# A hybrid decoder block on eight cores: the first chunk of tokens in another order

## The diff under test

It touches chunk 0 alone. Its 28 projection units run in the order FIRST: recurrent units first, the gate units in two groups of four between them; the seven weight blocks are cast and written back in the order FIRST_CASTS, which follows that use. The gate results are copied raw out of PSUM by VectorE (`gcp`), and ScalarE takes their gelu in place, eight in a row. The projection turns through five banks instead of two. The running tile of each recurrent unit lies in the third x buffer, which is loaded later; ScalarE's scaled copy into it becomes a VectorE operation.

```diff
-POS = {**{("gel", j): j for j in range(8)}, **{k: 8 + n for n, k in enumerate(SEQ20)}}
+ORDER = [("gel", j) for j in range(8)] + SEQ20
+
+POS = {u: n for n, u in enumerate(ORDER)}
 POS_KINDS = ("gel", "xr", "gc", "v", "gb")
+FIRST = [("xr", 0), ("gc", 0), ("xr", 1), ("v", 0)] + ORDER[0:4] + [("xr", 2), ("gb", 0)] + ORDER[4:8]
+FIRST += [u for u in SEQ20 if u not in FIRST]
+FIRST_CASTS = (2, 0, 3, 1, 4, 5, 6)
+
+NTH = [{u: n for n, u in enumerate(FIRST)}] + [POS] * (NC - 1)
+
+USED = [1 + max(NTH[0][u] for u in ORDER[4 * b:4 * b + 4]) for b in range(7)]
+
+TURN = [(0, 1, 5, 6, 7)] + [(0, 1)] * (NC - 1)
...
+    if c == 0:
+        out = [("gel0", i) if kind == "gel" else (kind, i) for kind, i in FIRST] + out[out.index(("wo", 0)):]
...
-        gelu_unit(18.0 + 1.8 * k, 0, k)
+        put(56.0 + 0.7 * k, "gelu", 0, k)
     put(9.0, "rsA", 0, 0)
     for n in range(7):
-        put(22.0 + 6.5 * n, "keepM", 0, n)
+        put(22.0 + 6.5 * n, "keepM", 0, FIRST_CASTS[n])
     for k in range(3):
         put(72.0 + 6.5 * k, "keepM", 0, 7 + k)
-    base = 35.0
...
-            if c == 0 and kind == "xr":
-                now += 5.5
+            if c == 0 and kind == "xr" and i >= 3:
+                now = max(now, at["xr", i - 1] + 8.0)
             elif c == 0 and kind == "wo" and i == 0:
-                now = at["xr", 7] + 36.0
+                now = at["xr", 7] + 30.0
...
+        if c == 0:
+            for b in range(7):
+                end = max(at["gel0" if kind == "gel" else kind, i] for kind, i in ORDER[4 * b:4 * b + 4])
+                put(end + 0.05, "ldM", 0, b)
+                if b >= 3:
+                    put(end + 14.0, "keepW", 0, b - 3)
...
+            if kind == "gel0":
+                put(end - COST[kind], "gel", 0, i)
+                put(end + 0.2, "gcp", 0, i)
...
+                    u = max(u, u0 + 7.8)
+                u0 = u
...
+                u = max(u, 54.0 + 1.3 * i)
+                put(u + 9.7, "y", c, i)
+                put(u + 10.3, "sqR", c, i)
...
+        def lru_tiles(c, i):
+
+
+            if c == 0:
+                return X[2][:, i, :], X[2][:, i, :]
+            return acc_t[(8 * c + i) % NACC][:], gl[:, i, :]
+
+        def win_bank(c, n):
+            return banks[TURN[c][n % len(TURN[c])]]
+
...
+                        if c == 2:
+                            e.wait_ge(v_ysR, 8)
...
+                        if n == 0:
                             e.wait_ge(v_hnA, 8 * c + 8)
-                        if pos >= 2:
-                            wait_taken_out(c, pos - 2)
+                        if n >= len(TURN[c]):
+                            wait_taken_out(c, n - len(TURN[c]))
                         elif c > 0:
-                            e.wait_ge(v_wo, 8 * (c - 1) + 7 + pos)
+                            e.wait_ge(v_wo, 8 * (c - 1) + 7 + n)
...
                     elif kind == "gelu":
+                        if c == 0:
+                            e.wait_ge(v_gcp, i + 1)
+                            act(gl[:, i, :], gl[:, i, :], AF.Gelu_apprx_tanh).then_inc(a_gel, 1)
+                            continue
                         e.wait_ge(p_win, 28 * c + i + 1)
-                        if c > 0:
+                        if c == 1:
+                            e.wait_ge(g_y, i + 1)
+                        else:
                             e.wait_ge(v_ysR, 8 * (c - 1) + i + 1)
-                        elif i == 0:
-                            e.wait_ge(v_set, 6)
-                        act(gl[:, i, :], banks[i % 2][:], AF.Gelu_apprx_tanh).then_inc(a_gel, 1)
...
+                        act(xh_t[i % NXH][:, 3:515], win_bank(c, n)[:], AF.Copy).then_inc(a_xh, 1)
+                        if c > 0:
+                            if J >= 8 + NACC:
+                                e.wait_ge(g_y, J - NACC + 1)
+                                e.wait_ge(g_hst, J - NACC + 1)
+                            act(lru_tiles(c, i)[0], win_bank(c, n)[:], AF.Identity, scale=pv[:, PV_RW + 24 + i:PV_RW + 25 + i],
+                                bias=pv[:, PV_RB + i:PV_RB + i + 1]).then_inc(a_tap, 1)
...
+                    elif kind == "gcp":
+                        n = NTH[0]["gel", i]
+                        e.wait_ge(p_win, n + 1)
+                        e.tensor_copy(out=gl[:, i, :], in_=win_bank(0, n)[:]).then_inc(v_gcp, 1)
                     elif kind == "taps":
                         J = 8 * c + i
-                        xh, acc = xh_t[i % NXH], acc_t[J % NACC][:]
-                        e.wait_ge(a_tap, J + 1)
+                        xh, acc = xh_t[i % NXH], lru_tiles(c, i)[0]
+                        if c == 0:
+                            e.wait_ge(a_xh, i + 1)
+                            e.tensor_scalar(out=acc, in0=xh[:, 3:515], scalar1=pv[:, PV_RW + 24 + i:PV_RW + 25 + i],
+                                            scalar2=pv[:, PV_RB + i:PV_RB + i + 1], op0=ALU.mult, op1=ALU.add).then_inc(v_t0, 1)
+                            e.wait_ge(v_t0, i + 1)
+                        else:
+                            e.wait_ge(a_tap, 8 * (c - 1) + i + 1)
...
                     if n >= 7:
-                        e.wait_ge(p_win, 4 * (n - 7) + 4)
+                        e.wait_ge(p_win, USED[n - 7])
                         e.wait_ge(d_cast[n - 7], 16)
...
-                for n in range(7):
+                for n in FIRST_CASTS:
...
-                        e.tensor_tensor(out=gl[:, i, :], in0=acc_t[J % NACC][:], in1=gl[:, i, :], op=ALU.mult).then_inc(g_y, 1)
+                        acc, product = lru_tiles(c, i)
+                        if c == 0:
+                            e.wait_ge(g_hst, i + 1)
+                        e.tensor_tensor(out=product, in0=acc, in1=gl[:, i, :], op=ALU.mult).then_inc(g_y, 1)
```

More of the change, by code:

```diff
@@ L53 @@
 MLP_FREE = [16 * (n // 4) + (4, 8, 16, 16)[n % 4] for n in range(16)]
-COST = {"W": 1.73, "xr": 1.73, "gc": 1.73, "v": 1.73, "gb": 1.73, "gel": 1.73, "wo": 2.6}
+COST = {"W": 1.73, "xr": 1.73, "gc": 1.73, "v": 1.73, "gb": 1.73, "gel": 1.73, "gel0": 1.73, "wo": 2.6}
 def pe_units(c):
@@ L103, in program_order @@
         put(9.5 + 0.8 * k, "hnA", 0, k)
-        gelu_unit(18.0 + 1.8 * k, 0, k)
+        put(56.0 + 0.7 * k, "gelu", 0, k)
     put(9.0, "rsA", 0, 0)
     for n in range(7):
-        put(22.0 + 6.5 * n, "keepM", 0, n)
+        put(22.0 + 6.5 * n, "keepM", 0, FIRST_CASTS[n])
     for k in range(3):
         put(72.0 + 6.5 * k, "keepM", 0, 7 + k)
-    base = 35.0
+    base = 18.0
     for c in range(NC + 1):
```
__________________________________________________
### Try it
Repeat back all entries verbatim.

### Your response
# A hybrid decoder block on eight cores: the first chunk of tokens in another order

## The diff under test

It touches chunk 0 alone. Its 28 projection units run in the order FIRST: recurrent units first, the gate units in two groups of four between them; the seven weight blocks are cast and written back in the order FIRST_CASTS, which follows that use. The gate results are copied raw out of PSUM by VectorE (`gcp`), and ScalarE takes their gelu in place, eight in a row. The projection turns through five banks instead of two. The running tile of each recurrent unit lies in the third x buffer, which is loaded later; ScalarE's scaled copy into it becomes a VectorE operation.

```diff
-POS = {**{("gel", j): j for j in range(8)}, **{k: 8 + n for n, k in enumerate(SEQ20)}}
+ORDER = [("gel", j) for j in range(8)] + SEQ20
+
+POS = {u: n for n, u in enumerate(ORDER)}
 POS_KINDS = ("gel", "xr", "gc", "v", "gb")
+FIRST = [("xr", 0), ("gc", 0), ("xr", 1), ("v", 0)] + ORDER[0:4] + [("xr", 2), ("gb", 0)] + ORDER[4:8]
+FIRST += [u for u in SEQ20 if u not in FIRST]
+FIRST_CASTS = (2, 0, 3, 1, 4, 5, 6)
+
+NTH = [{u: n for n, u in enumerate(FIRST)}] + [POS] * (NC - 1)
+
+USED = [1 + max(NTH[0][u] for u in ORDER[4 * b:4 * b + 4]) for b in range(7)]
+
+TURN = [(0, 1, 5, 6, 7)] + [(0, 1)] * (NC - 1)
...
+    if c == 0:
+        out = [("gel0", i) if kind == "gel" else (kind, i) for kind, i in FIRST] + out[out.index(("wo", 0)):]
...
-        gelu_unit(18.0 + 1.8 * k, 0, k)
+        put(56.0 + 0.7 * k, "gelu", 0, k)
     put(9.0, "rsA", 0, 0)
     for n in range(7):
-        put(22.0 + 6.5 * n, "keepM", 0, n)
+        put(22.0 + 6.5 * n, "keepM", 0, FIRST_CASTS[n])
     for k in range(3):
         put(72.0 + 6.5 * k, "keepM", 0, 7 + k)
-    base = 35.0
...
-            if c == 0 and kind == "xr":
-                now += 5.5
+            if c == 0 and kind == "xr" and i >= 3:
+                now = max(now, at["xr", i - 1] + 8.0)
             elif c == 0 and kind == "wo" and i == 0:
-                now = at["xr", 7] + 36.0
+                now = at["xr", 7] + 30.0
...
+        if c == 0:
+            for b in range(7):
+                end = max(at["gel0" if kind == "gel" else kind, i] for kind, i in ORDER[4 * b:4 * b + 4])
+                put(end + 0.05, "ldM", 0, b)
+                if b >= 3:
+                    put(end + 14.0, "keepW", 0, b - 3)
...
+            if kind == "gel0":
+                put(end - COST[kind], "gel", 0, i)
+                put(end + 0.2, "gcp", 0, i)
...
+                    u = max(u, u0 + 7.8)
+                u0 = u
...
+                u = max(u, 54.0 + 1.3 * i)
+                put(u + 9.7, "y", c, i)
+                put(u + 10.3, "sqR", c, i)
...
+        def lru_tiles(c, i):
+
+
+            if c == 0:
+                return X[2][:, i, :], X[2][:, i, :]
+            return acc_t[(8 * c + i) % NACC][:], gl[:, i, :]
+
+        def win_bank(c, n):
+            return banks[TURN[c][n % len(TURN[c])]]
+
...
+                        if c == 2:
+                            e.wait_ge(v_ysR, 8)
...
+                        if n == 0:
                             e.wait_ge(v_hnA, 8 * c + 8)
-                        if pos >= 2:
-                            wait_taken_out(c, pos - 2)
+                        if n >= len(TURN[c]):
+                            wait_taken_out(c, n - len(TURN[c]))
                         elif c > 0:
-                            e.wait_ge(v_wo, 8 * (c - 1) + 7 + pos)
+                            e.wait_ge(v_wo, 8 * (c - 1) + 7 + n)
...
                     elif kind == "gelu":
+                        if c == 0:
+                            e.wait_ge(v_gcp, i + 1)
+                            act(gl[:, i, :], gl[:, i, :], AF.Gelu_apprx_tanh).then_inc(a_gel, 1)
+                            continue
                         e.wait_ge(p_win, 28 * c + i + 1)
-                        if c > 0:
+                        if c == 1:
+                            e.wait_ge(g_y, i + 1)
+                        else:
                             e.wait_ge(v_ysR, 8 * (c - 1) + i + 1)
-                        elif i == 0:
-                            e.wait_ge(v_set, 6)
-                        act(gl[:, i, :], banks[i % 2][:], AF.Gelu_apprx_tanh).then_inc(a_gel, 1)
...
+                        act(xh_t[i % NXH][:, 3:515], win_bank(c, n)[:], AF.Copy).then_inc(a_xh, 1)
+                        if c > 0:
+                            if J >= 8 + NACC:
+                                e.wait_ge(g_y, J - NACC + 1)
+                                e.wait_ge(g_hst, J - NACC + 1)
+                            act(lru_tiles(c, i)[0], win_bank(c, n)[:], AF.Identity, scale=pv[:, PV_RW + 24 + i:PV_RW + 25 + i],
+                                bias=pv[:, PV_RB + i:PV_RB + i + 1]).then_inc(a_tap, 1)
...
+                    elif kind == "gcp":
+                        n = NTH[0]["gel", i]
+                        e.wait_ge(p_win, n + 1)
+                        e.tensor_copy(out=gl[:, i, :], in_=win_bank(0, n)[:]).then_inc(v_gcp, 1)
                     elif kind == "taps":
                         J = 8 * c + i
-                        xh, acc = xh_t[i % NXH], acc_t[J % NACC][:]
-                        e.wait_ge(a_tap, J + 1)
+                        xh, acc = xh_t[i % NXH], lru_tiles(c, i)[0]
+                        if c == 0:
+                            e.wait_ge(a_xh, i + 1)
+                            e.tensor_scalar(out=acc, in0=xh[:, 3:515], scalar1=pv[:, PV_RW + 24 + i:PV_RW + 25 + i],
+                                            scalar2=pv[:, PV_RB + i:PV_RB + i + 1], op0=ALU.mult, op1=ALU.add).then_inc(v_t0, 1)
+                            e.wait_ge(v_t0, i + 1)
+                        else:
+                            e.wait_ge(a_tap, 8 * (c - 1) + i + 1)
...
                     if n >= 7:
-                        e.wait_ge(p_win, 4 * (n - 7) + 4)
+                        e.wait_ge(p_win, USED[n - 7])
                         e.wait_ge(d_cast[n - 7], 16)
...
-                for n in range(7):
+                for n in FIRST_CASTS:
...
-                        e.tensor_tensor(out=gl[:, i, :], in0=acc_t[J % NACC][:], in1=gl[:, i, :], op=ALU.mult).then_inc(g_y, 1)
+                        acc, product = lru_tiles(c, i)
+                        if c == 0:
+                            e.wait_ge(g_hst, i + 1)
+                        e.tensor_tensor(out=product, in0=acc, in1=gl[:, i, :], op=ALU.mult).then_inc(g_y, 1)
```

More of the change, by code:

```diff
@@ L53 @@
 MLP_FREE = [16 * (n // 4) + (4, 8, 16, 16)[n % 4] for n in range(16)]
-COST = {"W": 1.73, "xr": 1.73, "gc": 1.73, "v": 1.73, "gb": 1.73, "gel": 1.73, "wo": 2.6}
+COST = {"W": 1.73, "xr": 1.73, "gc": 1.73, "v": 1.73, "gb": 1.73, "gel": 1.73, "gel0": 1.73, "wo": 2.6}
 def pe_units(c):
@@ L103, in program_order @@
         put(9.5 + 0.8 * k, "hnA", 0, k)
-        gelu_unit(18.0 + 1.8 * k, 0, k)
+        put(56.0 + 0.7 * k, "gelu", 0, k)
     put(9.0, "rsA", 0, 0)
     for n in range(7):
-        put(22.0 + 6.5 * n, "keepM", 0, n)
+        put(22.0 + 6.5 * n, "keepM", 0, FIRST_CASTS[n])
     for k in range(3):
         put(72.0 + 6.5 * k, "keepM", 0, 7 + k)
-    base = 35.0
+    base = 18.0
     for c in range(NC + 1):
```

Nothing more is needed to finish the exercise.